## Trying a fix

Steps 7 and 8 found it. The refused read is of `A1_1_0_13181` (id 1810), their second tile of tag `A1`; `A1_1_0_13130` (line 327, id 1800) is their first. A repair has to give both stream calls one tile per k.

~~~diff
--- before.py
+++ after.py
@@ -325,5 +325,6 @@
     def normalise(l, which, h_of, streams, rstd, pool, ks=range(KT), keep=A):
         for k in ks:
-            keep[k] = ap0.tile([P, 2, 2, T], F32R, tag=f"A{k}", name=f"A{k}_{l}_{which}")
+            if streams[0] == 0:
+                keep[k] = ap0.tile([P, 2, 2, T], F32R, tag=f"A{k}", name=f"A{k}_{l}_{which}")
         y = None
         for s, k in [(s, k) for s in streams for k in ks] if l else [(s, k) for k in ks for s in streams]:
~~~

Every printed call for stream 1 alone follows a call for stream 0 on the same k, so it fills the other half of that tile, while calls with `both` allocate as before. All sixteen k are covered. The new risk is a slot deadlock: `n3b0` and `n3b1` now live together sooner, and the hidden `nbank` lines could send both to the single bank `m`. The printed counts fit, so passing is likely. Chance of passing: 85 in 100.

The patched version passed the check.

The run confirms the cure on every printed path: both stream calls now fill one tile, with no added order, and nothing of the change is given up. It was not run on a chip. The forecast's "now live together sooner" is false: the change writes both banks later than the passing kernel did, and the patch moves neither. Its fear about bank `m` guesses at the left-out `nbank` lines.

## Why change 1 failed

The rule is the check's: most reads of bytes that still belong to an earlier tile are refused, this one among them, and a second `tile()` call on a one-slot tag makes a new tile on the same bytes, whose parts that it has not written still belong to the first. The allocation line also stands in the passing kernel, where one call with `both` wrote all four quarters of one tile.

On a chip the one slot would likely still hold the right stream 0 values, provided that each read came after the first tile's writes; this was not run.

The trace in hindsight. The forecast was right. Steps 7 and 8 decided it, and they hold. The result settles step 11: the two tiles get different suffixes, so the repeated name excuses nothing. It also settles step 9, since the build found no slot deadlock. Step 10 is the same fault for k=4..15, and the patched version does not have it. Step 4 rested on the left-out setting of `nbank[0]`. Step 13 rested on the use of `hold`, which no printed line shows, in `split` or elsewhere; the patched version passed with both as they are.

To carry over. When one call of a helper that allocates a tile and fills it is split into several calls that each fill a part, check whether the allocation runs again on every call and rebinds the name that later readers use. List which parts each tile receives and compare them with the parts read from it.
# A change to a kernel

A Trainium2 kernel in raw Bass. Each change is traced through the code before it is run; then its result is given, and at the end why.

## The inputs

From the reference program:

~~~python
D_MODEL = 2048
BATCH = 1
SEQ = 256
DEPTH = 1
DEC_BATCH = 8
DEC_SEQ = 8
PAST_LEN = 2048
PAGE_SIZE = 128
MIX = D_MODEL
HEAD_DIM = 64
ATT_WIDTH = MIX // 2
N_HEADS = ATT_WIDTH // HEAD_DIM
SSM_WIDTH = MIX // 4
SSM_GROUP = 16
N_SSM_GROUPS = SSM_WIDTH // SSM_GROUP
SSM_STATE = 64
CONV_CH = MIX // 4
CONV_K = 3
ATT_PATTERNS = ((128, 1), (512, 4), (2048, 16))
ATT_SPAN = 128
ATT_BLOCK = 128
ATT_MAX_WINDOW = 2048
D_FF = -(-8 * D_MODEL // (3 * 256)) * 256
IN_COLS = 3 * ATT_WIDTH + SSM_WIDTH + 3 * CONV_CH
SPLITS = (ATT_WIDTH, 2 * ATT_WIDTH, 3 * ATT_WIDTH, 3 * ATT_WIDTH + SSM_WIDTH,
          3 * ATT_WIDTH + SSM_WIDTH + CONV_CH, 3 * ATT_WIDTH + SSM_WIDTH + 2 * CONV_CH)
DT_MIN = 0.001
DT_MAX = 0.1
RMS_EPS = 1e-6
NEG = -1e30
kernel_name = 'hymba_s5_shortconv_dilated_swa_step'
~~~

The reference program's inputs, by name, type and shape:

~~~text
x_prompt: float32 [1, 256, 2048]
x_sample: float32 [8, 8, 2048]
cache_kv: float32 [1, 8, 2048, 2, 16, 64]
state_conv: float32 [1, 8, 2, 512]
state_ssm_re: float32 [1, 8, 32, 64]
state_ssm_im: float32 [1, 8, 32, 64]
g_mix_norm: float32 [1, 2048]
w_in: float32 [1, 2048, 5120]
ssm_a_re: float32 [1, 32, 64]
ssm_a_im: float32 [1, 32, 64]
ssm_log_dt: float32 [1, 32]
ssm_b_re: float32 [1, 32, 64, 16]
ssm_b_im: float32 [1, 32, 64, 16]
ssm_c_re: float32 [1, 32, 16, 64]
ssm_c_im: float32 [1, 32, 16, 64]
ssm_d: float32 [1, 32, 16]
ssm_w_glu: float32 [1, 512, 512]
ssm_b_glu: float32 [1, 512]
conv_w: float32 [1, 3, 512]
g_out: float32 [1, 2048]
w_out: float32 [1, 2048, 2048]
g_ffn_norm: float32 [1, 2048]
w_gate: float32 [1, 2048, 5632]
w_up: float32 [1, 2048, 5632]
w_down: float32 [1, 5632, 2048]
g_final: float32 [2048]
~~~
..........
▶ _Goal of the exercise_: In the listing above, find the line with "ATT_WIDTH = MIX // 2" and the line with "IN_COLS = 3", then print exactly those lines and every line between them.

▶ _Result of the exercise_:
ATT_WIDTH = MIX // 2
N_HEADS = ATT_WIDTH // HEAD_DIM
SSM_WIDTH = MIX // 4
SSM_GROUP = 16
N_SSM_GROUPS = SSM_WIDTH // SSM_GROUP
SSM_STATE = 64
CONV_CH = MIX // 4
CONV_K = 3
ATT_PATTERNS = ((128, 1), (512, 4), (2048, 16))
ATT_SPAN = 128
ATT_BLOCK = 128
ATT_MAX_WINDOW = 2048
D_FF = -(-8 * D_MODEL // (3 * 256)) * 256
IN_COLS = 3 * ATT_WIDTH + SSM_WIDTH + 3 * CONV_CH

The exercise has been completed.